Scan the records below and report how many lines contain the word "bias", giving the number by itself.

[Opening Task inputs section]

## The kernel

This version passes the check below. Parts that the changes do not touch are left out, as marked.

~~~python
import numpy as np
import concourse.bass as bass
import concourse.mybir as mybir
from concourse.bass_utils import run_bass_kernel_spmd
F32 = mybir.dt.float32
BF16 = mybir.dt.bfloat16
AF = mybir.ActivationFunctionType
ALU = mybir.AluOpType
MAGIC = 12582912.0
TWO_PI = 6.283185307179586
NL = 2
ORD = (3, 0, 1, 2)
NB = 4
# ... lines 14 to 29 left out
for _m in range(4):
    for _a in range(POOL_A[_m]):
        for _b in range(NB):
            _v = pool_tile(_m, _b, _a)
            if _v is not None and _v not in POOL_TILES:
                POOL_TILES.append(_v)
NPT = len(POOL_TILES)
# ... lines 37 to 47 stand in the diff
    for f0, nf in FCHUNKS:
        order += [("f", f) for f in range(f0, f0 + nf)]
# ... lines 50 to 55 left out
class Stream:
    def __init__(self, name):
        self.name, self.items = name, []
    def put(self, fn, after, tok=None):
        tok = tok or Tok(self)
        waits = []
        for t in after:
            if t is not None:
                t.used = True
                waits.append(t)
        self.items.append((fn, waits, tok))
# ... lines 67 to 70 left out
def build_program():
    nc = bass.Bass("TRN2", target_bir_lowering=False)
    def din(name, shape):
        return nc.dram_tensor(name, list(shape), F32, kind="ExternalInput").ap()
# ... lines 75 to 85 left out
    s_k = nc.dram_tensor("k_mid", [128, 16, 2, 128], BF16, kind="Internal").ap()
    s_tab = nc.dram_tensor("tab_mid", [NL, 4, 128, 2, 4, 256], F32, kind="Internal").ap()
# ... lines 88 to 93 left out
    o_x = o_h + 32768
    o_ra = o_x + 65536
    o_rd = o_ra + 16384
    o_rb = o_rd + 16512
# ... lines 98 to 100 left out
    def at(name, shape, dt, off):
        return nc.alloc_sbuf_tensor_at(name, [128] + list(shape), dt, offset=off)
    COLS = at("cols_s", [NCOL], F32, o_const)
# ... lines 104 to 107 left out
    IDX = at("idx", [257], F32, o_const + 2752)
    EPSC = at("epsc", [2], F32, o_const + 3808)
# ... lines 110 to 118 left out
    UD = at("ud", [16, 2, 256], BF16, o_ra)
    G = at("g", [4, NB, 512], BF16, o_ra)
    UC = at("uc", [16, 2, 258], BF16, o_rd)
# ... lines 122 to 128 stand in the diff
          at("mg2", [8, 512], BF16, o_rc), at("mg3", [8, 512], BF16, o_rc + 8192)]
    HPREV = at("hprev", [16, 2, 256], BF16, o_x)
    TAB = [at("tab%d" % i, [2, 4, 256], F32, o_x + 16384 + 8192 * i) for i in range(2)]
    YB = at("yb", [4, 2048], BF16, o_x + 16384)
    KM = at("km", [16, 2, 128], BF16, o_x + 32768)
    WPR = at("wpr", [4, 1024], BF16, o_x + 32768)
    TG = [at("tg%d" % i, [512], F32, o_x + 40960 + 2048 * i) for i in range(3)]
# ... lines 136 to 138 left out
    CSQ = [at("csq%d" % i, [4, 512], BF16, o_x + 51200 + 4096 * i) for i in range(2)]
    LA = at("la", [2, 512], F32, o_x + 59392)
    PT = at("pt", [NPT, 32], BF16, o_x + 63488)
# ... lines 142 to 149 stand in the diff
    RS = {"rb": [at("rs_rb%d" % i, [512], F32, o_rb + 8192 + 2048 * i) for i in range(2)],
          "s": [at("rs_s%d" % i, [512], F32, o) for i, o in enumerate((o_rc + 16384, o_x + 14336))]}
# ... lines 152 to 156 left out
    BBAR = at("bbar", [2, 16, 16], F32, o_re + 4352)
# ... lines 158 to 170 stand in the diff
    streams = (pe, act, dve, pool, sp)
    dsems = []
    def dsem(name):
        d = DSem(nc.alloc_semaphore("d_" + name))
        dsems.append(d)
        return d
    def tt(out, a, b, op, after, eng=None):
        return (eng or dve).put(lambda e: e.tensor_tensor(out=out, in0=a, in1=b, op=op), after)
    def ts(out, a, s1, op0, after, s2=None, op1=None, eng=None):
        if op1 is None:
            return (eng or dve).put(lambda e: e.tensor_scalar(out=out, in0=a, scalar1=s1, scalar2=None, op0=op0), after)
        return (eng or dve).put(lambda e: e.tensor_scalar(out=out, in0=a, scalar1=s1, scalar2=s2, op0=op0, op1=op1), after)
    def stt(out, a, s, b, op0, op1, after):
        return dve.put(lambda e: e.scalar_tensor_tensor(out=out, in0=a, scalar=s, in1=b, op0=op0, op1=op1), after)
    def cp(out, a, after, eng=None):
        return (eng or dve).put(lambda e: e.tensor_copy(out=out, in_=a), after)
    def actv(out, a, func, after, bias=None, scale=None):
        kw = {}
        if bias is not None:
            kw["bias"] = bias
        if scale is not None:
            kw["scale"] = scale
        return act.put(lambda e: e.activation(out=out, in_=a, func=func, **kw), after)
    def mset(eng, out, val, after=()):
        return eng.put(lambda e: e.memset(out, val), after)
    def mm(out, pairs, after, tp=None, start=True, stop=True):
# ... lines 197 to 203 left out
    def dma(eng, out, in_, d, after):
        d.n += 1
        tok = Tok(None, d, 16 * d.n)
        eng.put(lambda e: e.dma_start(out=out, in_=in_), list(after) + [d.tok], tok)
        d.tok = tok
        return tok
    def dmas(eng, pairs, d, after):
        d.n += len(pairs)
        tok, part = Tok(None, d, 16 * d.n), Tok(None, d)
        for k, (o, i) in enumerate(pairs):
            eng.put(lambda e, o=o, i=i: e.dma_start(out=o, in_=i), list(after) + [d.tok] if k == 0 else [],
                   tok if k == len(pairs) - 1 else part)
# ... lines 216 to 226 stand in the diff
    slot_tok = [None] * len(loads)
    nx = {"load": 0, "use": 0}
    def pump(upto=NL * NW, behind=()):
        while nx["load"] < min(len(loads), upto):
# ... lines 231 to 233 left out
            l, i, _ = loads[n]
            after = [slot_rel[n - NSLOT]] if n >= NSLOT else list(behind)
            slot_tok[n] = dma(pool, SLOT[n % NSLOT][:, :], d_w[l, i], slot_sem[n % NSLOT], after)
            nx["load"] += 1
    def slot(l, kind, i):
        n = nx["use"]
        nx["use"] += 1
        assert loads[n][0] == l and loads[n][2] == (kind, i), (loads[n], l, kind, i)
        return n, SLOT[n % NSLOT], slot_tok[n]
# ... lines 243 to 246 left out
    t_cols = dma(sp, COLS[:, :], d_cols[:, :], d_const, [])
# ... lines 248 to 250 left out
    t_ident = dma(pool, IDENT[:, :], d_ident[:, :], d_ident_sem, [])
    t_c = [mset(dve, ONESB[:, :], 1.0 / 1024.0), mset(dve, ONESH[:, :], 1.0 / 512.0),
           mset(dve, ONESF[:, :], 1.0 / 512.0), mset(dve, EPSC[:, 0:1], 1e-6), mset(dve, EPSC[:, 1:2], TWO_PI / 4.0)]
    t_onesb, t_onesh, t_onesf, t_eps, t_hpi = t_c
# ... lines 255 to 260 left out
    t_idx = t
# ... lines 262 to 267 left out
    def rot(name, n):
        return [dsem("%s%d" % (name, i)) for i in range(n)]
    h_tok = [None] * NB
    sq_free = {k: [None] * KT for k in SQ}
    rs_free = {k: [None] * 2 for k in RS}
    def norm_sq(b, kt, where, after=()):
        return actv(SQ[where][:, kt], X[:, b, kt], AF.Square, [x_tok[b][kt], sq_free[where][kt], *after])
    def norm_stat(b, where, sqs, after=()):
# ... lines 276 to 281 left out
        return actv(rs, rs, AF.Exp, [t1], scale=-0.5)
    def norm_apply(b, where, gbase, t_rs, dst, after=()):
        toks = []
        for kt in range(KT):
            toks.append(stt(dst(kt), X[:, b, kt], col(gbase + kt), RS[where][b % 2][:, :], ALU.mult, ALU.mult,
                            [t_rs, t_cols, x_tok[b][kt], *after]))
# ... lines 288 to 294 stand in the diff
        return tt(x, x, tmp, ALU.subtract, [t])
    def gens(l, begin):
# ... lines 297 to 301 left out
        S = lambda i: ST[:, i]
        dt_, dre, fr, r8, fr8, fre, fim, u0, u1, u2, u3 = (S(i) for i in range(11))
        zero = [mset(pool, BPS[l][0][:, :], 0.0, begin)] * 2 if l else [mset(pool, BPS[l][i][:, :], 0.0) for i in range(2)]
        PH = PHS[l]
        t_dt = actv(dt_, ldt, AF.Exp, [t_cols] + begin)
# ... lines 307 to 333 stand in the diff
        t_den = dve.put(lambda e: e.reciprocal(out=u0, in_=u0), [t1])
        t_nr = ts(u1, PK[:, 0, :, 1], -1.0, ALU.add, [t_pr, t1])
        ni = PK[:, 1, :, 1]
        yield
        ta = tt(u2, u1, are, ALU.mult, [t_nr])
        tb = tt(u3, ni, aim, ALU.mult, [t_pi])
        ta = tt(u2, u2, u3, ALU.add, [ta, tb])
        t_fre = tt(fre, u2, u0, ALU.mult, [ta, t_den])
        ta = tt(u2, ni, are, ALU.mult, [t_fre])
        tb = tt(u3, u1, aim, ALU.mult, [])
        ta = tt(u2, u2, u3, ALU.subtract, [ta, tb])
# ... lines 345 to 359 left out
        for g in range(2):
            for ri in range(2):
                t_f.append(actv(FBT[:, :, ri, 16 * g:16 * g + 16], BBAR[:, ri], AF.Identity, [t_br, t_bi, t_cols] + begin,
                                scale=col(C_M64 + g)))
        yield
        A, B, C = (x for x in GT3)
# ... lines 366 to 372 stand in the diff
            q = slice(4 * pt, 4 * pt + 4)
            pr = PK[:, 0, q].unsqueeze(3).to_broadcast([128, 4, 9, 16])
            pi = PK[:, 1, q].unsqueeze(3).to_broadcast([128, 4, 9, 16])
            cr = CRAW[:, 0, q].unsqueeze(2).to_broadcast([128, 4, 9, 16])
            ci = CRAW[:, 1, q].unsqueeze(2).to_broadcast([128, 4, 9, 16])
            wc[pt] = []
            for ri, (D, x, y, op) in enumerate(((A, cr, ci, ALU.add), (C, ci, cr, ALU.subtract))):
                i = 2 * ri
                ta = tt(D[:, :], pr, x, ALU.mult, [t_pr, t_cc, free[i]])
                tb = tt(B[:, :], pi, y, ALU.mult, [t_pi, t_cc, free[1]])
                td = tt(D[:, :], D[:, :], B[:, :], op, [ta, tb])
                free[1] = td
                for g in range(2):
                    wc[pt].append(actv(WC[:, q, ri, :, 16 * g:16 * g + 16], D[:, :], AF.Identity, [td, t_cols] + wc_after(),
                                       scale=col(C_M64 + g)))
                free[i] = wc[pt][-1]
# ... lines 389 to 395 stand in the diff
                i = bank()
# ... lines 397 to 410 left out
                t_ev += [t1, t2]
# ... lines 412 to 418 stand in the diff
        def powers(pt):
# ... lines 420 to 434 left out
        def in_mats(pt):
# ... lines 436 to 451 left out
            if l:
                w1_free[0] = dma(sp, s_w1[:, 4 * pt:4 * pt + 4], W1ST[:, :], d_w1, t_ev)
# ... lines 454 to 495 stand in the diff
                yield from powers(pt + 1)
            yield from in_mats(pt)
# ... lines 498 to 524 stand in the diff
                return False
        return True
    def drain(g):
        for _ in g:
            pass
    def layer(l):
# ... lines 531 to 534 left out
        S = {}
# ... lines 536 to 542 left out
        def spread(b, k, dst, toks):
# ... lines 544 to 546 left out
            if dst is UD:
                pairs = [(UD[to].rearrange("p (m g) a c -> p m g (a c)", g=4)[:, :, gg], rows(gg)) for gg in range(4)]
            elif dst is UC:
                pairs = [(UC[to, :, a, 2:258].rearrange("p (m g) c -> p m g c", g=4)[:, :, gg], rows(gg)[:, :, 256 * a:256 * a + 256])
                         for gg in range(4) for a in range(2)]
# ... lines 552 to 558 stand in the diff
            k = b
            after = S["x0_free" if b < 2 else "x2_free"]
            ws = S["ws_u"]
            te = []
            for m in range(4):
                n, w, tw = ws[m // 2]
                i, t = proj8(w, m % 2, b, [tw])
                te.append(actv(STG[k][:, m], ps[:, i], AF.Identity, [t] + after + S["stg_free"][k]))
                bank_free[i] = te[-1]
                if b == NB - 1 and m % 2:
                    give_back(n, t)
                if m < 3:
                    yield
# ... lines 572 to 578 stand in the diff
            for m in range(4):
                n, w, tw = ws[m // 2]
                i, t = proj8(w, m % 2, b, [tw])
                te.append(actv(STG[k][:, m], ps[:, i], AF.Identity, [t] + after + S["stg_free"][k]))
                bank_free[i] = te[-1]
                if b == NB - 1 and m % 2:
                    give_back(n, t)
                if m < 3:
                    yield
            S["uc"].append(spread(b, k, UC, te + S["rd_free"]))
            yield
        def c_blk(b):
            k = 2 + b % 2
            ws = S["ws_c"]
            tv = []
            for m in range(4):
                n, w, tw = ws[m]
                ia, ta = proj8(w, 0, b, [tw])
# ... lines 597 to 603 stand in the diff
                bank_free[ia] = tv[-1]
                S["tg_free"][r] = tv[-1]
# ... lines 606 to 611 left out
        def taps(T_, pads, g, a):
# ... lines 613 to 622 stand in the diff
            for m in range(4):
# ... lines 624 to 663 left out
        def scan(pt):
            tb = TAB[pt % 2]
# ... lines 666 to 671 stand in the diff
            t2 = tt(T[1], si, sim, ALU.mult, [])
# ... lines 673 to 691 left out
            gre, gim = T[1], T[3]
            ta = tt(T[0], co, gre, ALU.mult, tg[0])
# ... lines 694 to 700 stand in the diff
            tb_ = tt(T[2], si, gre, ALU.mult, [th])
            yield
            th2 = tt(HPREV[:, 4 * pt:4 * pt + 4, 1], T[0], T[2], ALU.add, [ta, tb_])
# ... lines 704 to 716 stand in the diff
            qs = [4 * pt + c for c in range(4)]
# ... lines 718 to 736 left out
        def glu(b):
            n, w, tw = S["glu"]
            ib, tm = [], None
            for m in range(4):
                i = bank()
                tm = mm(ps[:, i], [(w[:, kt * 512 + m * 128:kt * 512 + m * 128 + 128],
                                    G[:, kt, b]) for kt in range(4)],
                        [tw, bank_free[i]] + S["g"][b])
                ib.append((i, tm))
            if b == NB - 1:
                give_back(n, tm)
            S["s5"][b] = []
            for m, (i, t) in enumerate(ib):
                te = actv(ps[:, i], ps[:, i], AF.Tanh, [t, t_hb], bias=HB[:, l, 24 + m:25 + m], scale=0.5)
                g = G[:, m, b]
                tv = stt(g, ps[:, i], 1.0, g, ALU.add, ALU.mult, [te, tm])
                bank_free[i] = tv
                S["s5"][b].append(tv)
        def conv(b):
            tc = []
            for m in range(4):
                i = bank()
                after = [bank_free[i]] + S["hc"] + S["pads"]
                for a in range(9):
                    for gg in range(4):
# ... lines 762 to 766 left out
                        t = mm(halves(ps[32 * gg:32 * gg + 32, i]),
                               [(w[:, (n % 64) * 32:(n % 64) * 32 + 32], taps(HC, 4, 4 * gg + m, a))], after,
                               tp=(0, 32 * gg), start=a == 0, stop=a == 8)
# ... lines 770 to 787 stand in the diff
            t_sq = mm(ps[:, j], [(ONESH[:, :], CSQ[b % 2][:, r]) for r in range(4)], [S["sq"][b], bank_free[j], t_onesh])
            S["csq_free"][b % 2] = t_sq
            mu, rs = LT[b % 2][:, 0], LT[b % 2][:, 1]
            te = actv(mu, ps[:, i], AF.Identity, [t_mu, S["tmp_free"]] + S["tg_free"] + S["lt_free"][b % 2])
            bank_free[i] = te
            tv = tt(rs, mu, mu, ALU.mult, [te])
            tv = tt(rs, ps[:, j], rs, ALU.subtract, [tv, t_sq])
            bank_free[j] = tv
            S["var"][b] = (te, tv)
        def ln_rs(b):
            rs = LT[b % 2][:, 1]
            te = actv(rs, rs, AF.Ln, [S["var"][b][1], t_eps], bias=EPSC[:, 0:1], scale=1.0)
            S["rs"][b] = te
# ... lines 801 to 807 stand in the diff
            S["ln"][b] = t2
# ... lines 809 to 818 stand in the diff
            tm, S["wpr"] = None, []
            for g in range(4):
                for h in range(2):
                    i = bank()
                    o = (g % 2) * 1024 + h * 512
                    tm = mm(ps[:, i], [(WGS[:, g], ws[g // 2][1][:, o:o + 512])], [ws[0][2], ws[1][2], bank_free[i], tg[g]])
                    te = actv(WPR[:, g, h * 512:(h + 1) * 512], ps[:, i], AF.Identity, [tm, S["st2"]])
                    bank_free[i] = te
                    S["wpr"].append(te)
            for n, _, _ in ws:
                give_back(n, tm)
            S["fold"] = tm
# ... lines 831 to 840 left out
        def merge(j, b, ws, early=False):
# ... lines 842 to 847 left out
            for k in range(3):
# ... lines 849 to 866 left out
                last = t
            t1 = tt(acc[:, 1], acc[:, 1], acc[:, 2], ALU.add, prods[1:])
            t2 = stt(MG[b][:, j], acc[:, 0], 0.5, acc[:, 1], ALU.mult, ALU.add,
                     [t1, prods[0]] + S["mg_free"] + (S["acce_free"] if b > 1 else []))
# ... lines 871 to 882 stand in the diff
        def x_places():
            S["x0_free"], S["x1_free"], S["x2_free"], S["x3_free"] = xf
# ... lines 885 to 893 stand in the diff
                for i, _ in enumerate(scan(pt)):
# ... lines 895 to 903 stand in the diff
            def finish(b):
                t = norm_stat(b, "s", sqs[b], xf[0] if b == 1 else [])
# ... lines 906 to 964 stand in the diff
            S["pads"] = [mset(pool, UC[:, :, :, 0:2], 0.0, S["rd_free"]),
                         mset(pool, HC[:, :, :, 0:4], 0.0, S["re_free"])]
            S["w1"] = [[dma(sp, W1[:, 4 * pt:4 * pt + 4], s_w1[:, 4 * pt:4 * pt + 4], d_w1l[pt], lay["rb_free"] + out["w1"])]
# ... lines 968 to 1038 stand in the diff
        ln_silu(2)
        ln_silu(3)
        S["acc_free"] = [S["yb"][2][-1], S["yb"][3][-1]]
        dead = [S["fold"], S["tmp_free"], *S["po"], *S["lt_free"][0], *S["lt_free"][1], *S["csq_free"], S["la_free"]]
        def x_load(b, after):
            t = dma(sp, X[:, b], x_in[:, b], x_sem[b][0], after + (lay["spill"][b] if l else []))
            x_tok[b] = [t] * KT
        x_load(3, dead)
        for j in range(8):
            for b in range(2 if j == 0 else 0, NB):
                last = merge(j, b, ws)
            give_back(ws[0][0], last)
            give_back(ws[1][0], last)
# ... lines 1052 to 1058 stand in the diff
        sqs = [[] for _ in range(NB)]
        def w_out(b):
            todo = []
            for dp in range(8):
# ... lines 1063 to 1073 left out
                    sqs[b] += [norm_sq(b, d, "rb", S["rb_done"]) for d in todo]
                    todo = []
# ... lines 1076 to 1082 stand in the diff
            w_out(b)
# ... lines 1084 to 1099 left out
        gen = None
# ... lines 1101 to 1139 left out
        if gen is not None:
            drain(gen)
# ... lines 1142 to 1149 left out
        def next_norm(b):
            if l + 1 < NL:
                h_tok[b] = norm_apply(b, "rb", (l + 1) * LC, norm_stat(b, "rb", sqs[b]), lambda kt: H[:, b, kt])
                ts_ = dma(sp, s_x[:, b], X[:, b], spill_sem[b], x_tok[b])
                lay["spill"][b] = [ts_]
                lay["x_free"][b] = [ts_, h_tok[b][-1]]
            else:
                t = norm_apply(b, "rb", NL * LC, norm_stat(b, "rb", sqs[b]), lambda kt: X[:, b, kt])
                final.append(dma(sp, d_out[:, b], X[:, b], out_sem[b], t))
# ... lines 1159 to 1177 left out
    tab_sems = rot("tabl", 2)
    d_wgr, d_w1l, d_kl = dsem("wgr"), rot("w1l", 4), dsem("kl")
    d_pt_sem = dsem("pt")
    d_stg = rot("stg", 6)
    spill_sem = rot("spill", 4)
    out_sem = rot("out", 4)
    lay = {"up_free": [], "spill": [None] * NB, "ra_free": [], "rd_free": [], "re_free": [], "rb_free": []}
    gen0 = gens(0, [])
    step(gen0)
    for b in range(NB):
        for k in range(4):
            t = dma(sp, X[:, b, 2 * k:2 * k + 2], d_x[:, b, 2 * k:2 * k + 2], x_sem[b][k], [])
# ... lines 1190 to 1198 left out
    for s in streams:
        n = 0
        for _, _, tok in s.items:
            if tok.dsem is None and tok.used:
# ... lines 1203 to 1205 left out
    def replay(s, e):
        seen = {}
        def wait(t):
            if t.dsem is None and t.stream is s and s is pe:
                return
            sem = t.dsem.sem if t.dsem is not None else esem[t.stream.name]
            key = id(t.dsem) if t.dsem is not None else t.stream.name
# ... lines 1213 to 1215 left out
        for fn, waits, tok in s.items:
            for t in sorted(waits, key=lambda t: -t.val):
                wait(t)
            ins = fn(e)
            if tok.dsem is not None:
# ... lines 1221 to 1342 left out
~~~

[Closing Task inputs section]

Exercise result: 5